╔══
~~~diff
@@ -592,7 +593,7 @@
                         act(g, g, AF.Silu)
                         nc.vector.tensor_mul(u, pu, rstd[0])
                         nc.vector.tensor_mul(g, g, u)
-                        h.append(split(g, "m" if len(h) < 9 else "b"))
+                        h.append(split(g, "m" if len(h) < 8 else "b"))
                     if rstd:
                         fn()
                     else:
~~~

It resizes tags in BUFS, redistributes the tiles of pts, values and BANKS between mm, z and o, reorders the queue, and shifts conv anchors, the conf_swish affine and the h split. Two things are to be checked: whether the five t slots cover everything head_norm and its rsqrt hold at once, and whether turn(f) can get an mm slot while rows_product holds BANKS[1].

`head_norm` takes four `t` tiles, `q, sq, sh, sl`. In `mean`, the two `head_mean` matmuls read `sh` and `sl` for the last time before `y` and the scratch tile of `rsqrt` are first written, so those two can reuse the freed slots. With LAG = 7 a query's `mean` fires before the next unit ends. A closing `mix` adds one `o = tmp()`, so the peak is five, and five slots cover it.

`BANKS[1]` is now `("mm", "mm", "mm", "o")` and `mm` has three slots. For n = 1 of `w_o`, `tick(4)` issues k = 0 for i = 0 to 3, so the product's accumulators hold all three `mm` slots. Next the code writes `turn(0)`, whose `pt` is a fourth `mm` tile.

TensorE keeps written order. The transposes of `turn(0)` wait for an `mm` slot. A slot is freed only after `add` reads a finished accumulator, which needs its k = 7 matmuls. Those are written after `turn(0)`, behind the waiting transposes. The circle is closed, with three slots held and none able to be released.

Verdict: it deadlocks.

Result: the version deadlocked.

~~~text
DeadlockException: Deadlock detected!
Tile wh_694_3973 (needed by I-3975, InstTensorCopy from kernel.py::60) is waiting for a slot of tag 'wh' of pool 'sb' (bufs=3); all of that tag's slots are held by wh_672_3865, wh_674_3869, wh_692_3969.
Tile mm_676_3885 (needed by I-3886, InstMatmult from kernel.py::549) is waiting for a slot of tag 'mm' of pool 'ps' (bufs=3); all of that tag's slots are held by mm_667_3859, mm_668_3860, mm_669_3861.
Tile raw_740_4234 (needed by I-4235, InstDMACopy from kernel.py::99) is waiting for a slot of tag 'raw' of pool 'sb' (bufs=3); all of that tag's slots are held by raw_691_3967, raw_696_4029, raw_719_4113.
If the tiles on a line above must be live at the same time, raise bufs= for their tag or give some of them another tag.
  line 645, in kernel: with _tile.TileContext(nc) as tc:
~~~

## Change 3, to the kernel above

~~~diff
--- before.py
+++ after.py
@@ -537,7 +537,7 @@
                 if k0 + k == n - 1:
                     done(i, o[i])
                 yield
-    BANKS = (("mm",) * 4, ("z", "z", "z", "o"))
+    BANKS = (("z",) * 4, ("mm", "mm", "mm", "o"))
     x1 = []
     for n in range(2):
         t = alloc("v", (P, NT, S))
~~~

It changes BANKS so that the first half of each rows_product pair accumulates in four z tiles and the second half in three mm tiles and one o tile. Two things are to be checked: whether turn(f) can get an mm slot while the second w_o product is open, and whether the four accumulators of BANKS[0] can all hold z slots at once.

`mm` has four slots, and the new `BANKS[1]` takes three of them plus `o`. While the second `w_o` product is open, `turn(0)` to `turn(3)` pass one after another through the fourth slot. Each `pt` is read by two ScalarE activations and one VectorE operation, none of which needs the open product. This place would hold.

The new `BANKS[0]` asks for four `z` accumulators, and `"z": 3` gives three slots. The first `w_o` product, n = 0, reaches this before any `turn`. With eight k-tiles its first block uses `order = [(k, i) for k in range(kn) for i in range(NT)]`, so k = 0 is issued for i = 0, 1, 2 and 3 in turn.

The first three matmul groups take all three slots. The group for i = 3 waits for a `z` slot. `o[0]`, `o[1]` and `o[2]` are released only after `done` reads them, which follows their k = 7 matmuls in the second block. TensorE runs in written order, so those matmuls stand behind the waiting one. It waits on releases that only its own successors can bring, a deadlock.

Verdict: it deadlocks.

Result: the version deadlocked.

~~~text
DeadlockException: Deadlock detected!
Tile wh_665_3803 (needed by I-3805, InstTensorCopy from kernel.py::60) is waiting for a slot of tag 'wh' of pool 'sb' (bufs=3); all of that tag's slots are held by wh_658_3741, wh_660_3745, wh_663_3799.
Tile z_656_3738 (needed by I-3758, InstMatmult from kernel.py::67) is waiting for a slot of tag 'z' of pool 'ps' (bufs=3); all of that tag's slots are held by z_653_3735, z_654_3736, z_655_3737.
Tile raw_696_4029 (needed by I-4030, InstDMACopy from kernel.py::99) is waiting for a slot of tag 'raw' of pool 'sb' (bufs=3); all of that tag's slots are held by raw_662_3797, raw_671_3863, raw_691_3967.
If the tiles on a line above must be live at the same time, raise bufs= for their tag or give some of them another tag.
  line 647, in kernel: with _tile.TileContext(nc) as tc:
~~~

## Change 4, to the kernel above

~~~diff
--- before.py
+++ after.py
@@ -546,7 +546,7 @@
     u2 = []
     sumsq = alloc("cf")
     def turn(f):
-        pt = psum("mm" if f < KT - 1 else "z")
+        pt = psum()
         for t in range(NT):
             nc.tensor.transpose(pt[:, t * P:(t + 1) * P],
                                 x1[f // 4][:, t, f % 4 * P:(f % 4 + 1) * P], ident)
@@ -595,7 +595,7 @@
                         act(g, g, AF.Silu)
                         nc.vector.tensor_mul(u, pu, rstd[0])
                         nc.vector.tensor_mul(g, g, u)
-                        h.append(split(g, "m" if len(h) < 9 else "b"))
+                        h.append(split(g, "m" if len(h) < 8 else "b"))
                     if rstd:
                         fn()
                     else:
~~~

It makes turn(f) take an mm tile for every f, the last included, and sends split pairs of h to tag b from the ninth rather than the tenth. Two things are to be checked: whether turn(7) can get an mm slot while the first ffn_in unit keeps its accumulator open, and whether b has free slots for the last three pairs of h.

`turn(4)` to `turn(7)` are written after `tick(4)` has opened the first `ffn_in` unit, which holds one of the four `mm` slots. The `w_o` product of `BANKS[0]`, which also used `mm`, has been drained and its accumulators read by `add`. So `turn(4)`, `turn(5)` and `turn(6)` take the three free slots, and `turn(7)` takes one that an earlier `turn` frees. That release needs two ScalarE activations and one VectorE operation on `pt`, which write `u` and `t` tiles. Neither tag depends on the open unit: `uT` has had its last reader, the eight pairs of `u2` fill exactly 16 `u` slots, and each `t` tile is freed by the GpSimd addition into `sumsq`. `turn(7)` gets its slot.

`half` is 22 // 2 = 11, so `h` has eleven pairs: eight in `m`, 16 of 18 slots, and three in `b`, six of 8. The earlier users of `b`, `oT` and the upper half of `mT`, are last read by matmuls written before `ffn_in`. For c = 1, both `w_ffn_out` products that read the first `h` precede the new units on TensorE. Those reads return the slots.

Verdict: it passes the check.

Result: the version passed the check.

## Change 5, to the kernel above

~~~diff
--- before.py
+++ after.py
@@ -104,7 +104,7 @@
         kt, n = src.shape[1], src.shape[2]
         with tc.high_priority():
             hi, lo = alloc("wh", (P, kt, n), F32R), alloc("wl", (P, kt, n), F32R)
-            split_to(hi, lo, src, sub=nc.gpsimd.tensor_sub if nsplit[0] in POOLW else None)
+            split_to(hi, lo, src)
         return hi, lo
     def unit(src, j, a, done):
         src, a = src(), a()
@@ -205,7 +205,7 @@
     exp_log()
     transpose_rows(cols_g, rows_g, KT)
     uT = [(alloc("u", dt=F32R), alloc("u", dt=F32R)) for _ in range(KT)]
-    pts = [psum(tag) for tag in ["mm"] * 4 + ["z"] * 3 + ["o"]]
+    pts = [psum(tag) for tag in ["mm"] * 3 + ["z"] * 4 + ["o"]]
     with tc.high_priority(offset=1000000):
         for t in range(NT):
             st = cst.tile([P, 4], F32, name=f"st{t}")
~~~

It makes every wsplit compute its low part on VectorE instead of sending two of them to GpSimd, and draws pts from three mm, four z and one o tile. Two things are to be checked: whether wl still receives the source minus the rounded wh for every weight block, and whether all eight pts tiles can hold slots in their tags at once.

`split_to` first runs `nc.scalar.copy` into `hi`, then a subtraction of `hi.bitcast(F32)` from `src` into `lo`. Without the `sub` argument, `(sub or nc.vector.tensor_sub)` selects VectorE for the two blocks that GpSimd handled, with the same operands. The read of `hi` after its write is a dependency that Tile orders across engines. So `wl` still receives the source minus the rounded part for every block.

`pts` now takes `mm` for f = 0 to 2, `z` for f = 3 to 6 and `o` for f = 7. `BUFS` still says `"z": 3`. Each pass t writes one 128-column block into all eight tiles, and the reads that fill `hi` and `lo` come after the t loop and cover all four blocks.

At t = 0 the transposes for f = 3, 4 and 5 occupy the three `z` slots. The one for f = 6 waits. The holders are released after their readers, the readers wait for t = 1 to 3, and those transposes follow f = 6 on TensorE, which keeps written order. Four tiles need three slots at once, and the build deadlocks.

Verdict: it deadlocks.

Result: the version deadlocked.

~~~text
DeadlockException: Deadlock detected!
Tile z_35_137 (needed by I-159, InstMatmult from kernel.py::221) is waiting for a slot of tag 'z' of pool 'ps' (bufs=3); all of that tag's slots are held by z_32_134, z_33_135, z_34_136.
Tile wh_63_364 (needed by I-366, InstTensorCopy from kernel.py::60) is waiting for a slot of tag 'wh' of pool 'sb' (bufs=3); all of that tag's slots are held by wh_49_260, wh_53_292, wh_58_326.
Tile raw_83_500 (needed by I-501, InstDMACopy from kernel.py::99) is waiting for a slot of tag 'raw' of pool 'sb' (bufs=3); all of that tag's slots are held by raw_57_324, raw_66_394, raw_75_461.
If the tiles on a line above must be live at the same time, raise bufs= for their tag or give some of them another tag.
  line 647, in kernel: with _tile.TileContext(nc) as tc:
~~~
╚══
**WHAT IS BEING ASKED**
Your answer should be the lines of the listing above between the line holding "Tile wh_694_3973 (needed" and the line holding "line 645, in", inclusive, restated word for word and alone.

**OUTPUT OF THE TASK**
Tile wh_694_3973 (needed by I-3975, InstTensorCopy from kernel.py::60) is waiting for a slot of tag 'wh' of pool 'sb' (bufs=3); all of that tag's slots are held by wh_672_3865, wh_674_3869, wh_692_3969.
Tile mm_676_3885 (needed by I-3886, InstMatmult from kernel.py::549) is waiting for a slot of tag 'mm' of pool 'ps' (bufs=3); all of that tag's slots are held by mm_667_3859, mm_668_3860, mm_669_3861.
Tile raw_740_4234 (needed by I-4235, InstDMACopy from kernel.py::99) is waiting for a slot of tag 'raw' of pool 'sb' (bufs=3); all of that tag's slots are held by raw_691_3967, raw_696_4029, raw_719_4113.
If the tiles on a line above must be live at the same time, raise bufs= for their tag or give some of them another tag.
  line 645, in kernel: with _tile.TileContext(nc) as tc:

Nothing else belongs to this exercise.